[Saved entries]
■ ■ ■ ■ ■ ■ ■

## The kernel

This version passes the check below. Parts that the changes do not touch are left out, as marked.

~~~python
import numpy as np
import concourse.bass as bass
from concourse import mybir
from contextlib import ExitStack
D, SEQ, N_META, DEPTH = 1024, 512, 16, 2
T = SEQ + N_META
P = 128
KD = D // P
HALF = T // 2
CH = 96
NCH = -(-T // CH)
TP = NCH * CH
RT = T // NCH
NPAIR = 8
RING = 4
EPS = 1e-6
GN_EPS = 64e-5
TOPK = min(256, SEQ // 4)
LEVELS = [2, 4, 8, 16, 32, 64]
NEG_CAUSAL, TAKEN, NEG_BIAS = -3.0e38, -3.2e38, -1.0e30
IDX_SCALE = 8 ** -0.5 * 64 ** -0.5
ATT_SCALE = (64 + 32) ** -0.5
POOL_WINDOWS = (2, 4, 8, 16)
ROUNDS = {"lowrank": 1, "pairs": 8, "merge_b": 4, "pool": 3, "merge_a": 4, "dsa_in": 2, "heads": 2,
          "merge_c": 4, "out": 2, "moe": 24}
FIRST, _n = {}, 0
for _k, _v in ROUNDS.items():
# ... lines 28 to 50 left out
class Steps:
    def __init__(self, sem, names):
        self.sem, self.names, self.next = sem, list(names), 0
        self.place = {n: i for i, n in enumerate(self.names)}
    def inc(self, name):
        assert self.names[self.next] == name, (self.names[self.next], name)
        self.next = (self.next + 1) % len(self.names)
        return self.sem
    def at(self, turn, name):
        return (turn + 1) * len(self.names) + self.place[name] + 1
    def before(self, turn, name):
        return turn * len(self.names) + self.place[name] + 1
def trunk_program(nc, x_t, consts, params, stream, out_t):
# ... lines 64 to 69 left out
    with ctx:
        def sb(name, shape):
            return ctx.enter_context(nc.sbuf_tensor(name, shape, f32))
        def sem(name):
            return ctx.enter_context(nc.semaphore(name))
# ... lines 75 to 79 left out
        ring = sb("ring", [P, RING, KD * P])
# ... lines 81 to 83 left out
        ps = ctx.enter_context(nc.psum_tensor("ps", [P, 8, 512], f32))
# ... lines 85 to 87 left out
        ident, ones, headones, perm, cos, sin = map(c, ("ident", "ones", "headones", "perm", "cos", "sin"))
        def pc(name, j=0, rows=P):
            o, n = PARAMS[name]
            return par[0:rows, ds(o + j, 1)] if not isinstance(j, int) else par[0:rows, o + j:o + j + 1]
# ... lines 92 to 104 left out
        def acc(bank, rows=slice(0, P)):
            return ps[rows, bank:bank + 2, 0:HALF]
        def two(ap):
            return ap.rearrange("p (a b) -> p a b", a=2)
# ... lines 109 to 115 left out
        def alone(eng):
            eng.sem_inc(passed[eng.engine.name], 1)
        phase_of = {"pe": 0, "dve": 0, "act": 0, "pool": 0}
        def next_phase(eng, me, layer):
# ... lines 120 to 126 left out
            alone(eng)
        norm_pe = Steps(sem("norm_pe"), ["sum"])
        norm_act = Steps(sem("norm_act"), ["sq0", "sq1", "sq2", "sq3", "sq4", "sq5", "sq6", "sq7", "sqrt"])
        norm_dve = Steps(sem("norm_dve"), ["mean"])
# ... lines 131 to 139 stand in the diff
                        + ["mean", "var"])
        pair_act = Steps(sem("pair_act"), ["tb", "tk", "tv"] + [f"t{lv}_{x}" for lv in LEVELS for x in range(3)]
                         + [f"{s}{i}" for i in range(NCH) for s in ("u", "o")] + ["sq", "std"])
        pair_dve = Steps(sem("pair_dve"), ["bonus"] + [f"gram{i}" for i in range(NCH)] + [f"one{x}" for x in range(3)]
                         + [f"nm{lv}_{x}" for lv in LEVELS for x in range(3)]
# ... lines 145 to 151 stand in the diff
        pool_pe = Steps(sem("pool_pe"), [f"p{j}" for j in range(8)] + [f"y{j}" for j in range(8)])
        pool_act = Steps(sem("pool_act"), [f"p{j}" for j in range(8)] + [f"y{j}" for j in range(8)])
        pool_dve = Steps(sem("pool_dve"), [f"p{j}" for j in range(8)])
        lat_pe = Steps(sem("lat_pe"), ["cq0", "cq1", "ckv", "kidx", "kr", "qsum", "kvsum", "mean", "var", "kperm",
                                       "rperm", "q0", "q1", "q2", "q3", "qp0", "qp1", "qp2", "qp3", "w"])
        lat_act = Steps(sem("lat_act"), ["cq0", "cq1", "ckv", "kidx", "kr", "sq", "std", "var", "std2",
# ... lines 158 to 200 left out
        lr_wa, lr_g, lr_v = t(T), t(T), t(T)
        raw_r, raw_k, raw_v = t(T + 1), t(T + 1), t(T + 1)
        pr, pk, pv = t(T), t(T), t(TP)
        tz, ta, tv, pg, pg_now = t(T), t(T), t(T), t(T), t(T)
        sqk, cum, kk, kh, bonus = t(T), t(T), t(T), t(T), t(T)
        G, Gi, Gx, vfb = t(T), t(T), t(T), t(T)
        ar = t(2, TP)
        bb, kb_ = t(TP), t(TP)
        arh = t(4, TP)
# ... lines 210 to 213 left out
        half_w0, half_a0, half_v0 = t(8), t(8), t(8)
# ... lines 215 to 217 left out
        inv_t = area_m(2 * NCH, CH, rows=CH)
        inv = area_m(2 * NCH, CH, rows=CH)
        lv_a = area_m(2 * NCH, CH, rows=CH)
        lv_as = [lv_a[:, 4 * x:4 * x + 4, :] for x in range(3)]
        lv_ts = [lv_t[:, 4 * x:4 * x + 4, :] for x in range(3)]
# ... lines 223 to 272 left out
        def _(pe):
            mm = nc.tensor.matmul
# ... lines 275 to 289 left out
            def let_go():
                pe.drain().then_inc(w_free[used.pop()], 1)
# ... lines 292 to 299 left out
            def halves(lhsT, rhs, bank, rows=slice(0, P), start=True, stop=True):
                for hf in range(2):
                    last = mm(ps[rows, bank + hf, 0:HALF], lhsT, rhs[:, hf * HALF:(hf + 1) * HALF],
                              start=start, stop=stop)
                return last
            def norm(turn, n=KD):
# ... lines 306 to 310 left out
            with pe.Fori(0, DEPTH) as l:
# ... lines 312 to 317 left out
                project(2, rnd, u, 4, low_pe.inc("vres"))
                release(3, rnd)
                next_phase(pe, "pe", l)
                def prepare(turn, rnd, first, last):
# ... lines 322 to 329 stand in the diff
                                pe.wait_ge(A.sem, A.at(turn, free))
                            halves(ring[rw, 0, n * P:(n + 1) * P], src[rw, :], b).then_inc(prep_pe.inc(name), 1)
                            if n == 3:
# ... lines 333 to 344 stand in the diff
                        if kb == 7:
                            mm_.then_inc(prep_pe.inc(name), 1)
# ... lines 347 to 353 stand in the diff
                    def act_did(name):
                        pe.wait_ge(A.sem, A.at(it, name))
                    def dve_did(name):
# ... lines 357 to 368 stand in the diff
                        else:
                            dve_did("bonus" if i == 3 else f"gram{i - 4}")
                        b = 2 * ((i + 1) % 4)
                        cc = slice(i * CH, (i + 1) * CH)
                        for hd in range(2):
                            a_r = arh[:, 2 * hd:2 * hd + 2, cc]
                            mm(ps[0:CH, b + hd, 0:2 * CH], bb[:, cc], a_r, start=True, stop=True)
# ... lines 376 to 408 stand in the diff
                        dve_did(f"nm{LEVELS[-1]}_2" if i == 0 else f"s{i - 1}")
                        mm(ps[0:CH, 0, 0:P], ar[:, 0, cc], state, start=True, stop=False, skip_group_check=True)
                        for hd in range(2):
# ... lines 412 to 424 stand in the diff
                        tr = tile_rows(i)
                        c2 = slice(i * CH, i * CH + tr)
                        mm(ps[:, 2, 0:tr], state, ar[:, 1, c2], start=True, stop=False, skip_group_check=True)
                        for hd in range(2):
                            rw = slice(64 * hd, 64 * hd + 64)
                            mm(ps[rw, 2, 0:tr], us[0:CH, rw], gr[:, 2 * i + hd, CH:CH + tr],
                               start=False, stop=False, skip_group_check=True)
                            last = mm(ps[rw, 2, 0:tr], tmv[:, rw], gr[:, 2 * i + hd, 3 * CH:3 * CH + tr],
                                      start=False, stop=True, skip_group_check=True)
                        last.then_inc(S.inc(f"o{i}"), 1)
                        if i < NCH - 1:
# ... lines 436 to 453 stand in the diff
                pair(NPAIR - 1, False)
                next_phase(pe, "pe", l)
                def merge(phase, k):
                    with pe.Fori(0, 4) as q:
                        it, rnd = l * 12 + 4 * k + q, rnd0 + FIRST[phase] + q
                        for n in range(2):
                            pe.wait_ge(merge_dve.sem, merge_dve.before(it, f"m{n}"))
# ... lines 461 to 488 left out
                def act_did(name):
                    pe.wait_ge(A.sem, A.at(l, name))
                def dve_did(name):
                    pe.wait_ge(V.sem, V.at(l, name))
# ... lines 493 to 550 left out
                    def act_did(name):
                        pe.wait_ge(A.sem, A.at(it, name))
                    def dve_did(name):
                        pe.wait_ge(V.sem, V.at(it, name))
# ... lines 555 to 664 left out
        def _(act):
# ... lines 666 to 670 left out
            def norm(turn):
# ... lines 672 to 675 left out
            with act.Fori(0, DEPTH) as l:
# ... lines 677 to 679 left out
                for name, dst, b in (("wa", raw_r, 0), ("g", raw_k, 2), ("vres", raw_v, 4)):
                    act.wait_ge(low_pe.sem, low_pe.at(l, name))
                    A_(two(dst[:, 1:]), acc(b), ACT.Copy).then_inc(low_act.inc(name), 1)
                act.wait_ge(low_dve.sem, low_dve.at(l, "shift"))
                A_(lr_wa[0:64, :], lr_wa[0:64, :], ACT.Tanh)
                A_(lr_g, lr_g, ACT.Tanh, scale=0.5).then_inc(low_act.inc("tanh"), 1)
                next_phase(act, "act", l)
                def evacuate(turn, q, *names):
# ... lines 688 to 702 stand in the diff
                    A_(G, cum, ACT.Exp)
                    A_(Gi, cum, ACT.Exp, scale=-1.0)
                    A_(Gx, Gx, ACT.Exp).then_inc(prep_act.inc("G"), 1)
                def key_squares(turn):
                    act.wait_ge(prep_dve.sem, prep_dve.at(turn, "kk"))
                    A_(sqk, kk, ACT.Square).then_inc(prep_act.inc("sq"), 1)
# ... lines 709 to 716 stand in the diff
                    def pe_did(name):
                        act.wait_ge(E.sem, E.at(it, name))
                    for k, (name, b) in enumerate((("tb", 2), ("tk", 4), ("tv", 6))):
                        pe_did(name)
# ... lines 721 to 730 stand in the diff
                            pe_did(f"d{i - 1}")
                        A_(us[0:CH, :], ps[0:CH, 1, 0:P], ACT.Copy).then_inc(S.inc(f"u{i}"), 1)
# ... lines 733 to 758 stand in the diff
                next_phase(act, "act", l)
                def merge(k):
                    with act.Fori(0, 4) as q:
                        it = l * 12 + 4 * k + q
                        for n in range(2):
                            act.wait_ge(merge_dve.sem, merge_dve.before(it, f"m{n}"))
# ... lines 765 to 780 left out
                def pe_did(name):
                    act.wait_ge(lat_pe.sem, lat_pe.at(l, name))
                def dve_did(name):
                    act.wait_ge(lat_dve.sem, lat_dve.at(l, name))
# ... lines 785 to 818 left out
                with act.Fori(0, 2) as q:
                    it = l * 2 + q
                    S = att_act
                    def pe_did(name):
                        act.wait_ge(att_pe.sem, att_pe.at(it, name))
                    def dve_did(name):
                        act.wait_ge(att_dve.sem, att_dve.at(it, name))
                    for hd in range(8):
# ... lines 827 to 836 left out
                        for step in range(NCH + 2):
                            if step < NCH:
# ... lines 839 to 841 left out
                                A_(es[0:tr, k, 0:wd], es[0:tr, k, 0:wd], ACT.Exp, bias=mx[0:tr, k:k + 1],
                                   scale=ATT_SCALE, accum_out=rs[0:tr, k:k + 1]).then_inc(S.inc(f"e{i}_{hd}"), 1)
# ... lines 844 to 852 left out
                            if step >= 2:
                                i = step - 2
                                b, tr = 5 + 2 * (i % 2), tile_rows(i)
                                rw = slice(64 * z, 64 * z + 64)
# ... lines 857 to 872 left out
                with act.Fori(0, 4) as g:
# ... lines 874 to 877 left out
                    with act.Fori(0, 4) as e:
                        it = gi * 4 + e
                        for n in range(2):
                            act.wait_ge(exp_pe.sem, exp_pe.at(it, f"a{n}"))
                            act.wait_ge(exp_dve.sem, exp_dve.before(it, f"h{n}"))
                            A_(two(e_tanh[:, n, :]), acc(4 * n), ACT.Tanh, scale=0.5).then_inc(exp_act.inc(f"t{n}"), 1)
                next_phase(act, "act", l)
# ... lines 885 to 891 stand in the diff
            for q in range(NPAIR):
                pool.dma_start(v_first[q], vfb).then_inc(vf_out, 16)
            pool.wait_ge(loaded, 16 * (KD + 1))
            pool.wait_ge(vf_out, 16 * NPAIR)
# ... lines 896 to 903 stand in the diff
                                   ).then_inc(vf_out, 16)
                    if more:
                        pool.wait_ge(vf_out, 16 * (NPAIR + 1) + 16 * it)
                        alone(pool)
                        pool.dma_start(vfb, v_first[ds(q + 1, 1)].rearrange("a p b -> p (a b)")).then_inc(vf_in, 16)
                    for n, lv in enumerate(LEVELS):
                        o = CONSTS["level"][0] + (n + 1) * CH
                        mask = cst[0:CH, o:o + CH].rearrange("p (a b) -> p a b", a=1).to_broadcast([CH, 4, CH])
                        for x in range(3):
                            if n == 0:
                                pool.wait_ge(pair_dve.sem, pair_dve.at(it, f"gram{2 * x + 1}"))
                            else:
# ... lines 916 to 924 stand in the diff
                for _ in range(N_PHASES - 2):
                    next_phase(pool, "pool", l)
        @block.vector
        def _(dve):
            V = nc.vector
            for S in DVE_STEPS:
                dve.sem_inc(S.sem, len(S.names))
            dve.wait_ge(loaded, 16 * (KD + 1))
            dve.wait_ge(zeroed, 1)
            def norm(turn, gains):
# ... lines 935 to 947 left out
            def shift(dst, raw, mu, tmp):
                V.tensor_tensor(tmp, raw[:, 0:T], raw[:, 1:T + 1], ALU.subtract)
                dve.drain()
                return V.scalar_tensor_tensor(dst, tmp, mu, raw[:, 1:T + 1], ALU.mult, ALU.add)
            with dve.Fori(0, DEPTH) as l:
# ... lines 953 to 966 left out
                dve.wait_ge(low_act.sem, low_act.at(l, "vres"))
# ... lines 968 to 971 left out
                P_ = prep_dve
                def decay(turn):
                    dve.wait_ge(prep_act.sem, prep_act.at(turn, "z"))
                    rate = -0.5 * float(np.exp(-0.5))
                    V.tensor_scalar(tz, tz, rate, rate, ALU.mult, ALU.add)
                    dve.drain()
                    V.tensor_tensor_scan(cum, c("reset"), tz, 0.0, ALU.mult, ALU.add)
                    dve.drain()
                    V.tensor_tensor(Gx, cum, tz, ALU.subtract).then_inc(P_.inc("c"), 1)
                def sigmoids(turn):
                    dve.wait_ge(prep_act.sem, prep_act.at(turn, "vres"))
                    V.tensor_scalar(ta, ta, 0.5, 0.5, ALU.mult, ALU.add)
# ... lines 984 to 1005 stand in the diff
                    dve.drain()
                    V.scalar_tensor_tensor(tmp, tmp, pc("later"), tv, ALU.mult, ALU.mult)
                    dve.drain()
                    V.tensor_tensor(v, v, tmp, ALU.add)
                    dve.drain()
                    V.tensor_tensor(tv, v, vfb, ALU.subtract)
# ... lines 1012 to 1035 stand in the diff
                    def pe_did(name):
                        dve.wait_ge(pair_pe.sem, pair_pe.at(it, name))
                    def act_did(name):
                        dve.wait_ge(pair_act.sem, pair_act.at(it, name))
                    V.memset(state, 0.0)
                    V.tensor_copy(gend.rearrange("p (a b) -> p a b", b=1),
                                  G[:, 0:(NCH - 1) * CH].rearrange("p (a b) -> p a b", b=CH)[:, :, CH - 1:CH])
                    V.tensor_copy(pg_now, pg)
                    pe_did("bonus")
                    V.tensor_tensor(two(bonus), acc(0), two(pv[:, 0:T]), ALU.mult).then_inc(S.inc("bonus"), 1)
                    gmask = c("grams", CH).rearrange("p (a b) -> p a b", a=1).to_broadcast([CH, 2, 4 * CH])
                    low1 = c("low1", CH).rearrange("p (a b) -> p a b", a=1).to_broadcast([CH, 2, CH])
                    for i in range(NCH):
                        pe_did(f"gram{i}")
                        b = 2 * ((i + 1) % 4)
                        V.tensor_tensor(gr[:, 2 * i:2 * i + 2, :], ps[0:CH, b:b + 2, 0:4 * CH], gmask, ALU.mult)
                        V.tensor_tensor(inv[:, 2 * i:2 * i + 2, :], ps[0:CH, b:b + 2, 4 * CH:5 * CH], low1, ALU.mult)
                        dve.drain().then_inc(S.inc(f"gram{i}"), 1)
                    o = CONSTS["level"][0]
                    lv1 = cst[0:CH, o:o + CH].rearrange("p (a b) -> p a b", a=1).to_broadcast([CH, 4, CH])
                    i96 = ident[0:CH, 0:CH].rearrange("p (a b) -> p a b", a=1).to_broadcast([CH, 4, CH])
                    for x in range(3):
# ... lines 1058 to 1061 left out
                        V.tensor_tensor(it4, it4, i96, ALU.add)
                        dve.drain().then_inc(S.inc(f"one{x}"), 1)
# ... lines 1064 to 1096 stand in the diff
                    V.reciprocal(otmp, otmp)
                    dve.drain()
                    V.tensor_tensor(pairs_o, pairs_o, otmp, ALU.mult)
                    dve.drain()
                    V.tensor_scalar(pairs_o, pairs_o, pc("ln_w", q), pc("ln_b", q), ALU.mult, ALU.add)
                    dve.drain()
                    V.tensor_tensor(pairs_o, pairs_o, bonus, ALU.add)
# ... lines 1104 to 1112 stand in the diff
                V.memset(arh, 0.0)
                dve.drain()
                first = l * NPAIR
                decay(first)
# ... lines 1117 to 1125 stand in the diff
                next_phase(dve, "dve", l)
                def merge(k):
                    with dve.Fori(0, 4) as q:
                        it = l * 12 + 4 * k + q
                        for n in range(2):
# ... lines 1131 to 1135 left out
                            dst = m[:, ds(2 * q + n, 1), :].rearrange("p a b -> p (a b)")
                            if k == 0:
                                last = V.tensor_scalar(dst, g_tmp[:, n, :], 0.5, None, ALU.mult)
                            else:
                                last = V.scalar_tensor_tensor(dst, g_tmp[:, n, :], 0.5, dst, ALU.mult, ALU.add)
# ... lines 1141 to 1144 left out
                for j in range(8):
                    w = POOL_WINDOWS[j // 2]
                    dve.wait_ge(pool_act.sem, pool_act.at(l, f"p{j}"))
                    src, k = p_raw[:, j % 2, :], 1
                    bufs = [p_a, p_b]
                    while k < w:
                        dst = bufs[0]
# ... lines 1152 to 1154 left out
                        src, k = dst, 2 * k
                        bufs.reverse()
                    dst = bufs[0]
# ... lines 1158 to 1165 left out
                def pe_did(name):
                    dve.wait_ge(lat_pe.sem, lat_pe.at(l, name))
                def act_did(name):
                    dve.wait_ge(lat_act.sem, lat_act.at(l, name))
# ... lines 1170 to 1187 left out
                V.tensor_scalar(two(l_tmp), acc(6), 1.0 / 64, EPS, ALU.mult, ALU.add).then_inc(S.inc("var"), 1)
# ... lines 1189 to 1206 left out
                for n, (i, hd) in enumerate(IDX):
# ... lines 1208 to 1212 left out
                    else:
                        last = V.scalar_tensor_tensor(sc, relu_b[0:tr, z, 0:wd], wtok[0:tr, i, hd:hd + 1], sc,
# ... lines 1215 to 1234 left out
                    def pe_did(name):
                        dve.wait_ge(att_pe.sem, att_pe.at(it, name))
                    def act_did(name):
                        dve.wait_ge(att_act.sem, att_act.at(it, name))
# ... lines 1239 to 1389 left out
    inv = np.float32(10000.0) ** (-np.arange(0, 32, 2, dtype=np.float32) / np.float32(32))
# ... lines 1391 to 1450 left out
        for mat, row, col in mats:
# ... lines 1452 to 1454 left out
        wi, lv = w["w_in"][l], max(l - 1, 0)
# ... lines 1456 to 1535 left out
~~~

■ ■ ■ ■ ■ ■ ■

▶ _What to produce_: Nothing beyond the line containing "NEG_CAUSAL, TAKEN, NEG_BIAS" is to be output; the lines above, from the first one onward to that line, are to be transcribed exactly.

▶ _Exercise result_:
## The kernel

This version passes the check below. Parts that the changes do not touch are left out, as marked.

~~~python
import numpy as np
import concourse.bass as bass
from concourse import mybir
from contextlib import ExitStack
D, SEQ, N_META, DEPTH = 1024, 512, 16, 2
T = SEQ + N_META
P = 128
KD = D // P
HALF = T // 2
CH = 96
NCH = -(-T // CH)
TP = NCH * CH
RT = T // NCH
NPAIR = 8
RING = 4
EPS = 1e-6
GN_EPS = 64e-5
TOPK = min(256, SEQ // 4)
LEVELS = [2, 4, 8, 16, 32, 64]
NEG_CAUSAL, TAKEN, NEG_BIAS = -3.0e38, -3.2e38, -1.0e30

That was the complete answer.